**Supplied records:**
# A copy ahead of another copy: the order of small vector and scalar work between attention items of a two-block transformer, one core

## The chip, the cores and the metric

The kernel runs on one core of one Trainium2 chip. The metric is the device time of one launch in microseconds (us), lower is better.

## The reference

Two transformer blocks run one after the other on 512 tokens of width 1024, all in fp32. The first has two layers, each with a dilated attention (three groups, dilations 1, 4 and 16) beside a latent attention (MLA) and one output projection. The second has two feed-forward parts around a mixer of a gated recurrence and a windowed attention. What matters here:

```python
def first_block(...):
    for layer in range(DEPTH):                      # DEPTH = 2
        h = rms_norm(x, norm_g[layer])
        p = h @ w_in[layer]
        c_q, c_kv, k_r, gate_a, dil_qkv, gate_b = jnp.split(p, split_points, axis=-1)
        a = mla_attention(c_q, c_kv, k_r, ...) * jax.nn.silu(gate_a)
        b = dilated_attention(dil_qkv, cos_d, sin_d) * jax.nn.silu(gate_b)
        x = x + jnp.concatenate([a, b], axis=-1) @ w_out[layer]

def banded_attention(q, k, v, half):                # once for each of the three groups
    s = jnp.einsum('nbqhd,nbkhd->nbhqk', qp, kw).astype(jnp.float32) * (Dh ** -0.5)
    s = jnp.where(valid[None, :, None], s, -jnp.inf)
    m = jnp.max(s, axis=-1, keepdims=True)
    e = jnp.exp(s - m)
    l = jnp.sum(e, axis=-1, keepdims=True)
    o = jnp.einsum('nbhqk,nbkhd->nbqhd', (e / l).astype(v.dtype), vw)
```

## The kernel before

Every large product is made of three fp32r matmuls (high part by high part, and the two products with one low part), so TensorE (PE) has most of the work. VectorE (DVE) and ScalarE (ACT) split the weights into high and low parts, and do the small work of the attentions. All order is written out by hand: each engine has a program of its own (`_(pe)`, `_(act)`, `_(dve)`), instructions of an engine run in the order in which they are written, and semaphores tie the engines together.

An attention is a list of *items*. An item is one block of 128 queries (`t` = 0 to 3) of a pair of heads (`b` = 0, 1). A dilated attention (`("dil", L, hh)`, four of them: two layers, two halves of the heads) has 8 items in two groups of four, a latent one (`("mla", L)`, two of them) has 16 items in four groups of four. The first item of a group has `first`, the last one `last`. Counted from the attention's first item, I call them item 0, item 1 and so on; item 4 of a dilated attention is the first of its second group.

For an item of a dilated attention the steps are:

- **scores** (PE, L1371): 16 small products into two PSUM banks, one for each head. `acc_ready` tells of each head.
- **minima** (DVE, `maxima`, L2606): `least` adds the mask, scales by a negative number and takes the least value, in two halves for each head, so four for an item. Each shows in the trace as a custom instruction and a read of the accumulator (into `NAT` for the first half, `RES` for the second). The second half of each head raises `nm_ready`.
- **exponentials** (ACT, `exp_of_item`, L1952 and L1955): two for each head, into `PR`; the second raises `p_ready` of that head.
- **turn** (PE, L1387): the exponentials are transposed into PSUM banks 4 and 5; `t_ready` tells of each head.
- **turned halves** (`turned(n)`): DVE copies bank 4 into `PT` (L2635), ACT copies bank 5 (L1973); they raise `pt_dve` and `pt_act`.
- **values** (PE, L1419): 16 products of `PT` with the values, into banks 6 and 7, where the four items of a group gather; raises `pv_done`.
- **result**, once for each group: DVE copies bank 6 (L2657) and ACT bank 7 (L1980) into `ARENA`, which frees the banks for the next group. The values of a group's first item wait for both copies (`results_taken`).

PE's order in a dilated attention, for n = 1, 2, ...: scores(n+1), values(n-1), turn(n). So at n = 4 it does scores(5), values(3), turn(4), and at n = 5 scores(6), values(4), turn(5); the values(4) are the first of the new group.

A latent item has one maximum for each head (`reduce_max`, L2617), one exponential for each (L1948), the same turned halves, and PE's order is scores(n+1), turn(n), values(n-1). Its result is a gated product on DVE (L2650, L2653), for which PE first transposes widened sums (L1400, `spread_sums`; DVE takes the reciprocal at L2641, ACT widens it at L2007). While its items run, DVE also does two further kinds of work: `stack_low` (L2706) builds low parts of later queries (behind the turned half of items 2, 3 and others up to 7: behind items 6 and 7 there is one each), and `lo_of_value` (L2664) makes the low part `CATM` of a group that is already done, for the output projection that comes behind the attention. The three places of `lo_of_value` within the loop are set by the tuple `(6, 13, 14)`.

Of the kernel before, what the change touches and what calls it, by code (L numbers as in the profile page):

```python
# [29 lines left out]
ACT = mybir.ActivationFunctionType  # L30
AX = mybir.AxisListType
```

**Assigned task:** Lines of the material that hold the word "PSUM" should be counted, and the number alone given.

**Response:** 2